**Task statement:**
Set down exactly the lines below, starting at the one that contains "kp = PIECE // w" and ending at the one that contains "kk in range(kp)])", with both of those lines included and nothing else.

**Information provided:**

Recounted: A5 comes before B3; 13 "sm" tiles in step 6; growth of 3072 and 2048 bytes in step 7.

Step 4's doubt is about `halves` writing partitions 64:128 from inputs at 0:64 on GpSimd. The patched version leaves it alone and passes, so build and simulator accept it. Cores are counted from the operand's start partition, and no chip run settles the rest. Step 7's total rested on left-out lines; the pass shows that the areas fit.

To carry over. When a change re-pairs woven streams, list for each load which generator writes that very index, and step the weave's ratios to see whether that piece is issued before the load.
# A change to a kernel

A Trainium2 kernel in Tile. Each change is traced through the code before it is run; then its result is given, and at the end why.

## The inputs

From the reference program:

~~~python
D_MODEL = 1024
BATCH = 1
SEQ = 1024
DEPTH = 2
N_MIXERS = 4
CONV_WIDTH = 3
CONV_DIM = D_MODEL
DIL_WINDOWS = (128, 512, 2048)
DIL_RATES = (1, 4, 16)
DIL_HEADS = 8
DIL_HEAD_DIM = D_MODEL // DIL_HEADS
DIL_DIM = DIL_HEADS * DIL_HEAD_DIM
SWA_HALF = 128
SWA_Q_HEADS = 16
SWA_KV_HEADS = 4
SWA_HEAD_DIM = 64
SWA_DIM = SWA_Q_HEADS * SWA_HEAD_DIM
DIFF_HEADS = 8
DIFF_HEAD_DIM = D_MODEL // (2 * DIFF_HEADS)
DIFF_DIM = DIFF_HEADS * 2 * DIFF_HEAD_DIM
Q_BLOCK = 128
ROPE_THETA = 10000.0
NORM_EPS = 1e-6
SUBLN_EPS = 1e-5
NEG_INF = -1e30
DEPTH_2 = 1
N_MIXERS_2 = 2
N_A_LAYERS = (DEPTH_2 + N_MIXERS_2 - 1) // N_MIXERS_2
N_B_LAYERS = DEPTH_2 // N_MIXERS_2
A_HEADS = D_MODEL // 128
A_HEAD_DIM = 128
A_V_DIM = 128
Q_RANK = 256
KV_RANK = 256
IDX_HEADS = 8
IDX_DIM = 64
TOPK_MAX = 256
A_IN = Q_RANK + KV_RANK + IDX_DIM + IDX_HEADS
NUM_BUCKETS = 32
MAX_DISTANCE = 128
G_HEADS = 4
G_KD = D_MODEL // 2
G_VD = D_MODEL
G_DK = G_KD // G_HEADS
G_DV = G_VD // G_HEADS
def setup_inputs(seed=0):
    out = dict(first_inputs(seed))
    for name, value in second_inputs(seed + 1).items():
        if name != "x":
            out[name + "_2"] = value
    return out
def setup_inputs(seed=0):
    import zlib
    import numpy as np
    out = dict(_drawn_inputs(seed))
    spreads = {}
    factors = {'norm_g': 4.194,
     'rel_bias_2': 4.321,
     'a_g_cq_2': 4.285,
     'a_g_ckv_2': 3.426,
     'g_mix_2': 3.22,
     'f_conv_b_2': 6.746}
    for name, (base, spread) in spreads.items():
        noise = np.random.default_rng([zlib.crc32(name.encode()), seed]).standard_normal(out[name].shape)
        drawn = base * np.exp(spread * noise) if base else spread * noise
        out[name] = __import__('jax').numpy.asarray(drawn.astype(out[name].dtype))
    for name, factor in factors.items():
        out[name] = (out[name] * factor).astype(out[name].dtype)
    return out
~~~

==

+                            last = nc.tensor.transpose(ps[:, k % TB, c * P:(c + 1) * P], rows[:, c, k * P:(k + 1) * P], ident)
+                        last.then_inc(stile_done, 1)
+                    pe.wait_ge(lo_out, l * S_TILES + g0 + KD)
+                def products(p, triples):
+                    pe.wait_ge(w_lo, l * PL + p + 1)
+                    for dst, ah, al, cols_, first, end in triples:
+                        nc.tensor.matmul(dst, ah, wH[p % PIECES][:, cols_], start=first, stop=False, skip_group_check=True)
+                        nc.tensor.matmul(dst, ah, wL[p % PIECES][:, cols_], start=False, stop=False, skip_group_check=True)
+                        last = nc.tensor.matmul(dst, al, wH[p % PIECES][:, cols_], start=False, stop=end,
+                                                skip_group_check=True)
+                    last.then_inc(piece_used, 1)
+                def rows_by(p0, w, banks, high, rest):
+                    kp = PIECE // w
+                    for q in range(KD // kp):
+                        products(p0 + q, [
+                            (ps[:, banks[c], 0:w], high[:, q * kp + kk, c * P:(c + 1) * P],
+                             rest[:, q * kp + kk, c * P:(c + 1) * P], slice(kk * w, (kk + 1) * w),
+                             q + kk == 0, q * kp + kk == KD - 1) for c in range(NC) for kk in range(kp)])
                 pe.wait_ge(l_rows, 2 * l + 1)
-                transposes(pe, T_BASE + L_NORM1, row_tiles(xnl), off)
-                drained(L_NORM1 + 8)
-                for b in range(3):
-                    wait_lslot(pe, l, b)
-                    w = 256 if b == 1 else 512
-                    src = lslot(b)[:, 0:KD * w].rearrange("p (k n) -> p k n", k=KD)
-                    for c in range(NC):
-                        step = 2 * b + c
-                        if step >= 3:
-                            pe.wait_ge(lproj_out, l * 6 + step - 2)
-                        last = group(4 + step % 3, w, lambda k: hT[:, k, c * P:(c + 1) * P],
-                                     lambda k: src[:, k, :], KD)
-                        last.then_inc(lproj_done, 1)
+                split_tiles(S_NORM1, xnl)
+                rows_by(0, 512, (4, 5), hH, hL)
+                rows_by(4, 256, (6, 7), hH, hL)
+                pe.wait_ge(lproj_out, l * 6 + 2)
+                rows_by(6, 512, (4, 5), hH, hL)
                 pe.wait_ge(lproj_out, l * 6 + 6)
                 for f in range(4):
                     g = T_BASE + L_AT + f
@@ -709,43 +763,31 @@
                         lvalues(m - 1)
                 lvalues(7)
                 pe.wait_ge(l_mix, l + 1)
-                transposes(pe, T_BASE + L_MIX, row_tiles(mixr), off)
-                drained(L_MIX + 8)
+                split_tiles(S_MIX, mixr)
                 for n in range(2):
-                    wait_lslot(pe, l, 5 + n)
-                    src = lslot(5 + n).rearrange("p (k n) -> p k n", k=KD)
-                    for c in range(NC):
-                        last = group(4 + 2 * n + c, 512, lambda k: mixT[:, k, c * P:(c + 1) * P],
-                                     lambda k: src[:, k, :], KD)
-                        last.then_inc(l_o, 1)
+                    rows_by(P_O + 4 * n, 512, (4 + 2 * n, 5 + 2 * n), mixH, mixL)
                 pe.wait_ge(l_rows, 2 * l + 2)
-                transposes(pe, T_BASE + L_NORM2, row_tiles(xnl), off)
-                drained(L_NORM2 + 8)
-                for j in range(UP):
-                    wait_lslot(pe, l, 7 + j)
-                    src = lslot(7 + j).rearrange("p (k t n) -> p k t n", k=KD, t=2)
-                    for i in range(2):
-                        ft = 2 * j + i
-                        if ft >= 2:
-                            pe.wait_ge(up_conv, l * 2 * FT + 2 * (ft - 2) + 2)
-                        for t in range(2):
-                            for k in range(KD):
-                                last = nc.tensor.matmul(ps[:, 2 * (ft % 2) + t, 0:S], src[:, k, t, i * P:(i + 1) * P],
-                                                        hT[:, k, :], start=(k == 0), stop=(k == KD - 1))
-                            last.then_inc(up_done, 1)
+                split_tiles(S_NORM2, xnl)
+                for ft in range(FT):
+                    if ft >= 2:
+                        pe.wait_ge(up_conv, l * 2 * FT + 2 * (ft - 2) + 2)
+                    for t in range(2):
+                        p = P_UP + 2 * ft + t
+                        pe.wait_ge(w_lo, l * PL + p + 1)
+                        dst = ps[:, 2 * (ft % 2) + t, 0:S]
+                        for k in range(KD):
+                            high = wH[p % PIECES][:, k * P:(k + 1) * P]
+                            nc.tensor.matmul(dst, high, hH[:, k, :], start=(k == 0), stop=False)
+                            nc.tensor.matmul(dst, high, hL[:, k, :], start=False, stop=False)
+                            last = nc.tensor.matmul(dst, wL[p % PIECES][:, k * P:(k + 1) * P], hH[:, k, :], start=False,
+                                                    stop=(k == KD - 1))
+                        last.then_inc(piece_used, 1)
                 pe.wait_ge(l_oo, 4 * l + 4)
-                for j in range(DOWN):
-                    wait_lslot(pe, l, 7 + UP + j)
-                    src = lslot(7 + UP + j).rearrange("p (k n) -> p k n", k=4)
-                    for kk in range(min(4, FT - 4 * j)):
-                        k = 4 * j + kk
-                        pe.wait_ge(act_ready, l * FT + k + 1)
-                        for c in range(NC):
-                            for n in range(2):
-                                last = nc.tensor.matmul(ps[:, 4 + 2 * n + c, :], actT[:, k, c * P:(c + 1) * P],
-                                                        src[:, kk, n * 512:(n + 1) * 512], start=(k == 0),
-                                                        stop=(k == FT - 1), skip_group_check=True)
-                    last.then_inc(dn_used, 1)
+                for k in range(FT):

**Result:**
+                    kp = PIECE // w
+                    for q in range(KD // kp):
+                        products(p0 + q, [
+                            (ps[:, banks[c], 0:w], high[:, q * kp + kk, c * P:(c + 1) * P],
+                             rest[:, q * kp + kk, c * P:(c + 1) * P], slice(kk * w, (kk + 1) * w),
+                             q + kk == 0, q * kp + kk == KD - 1) for c in range(NC) for kk in range(kp)])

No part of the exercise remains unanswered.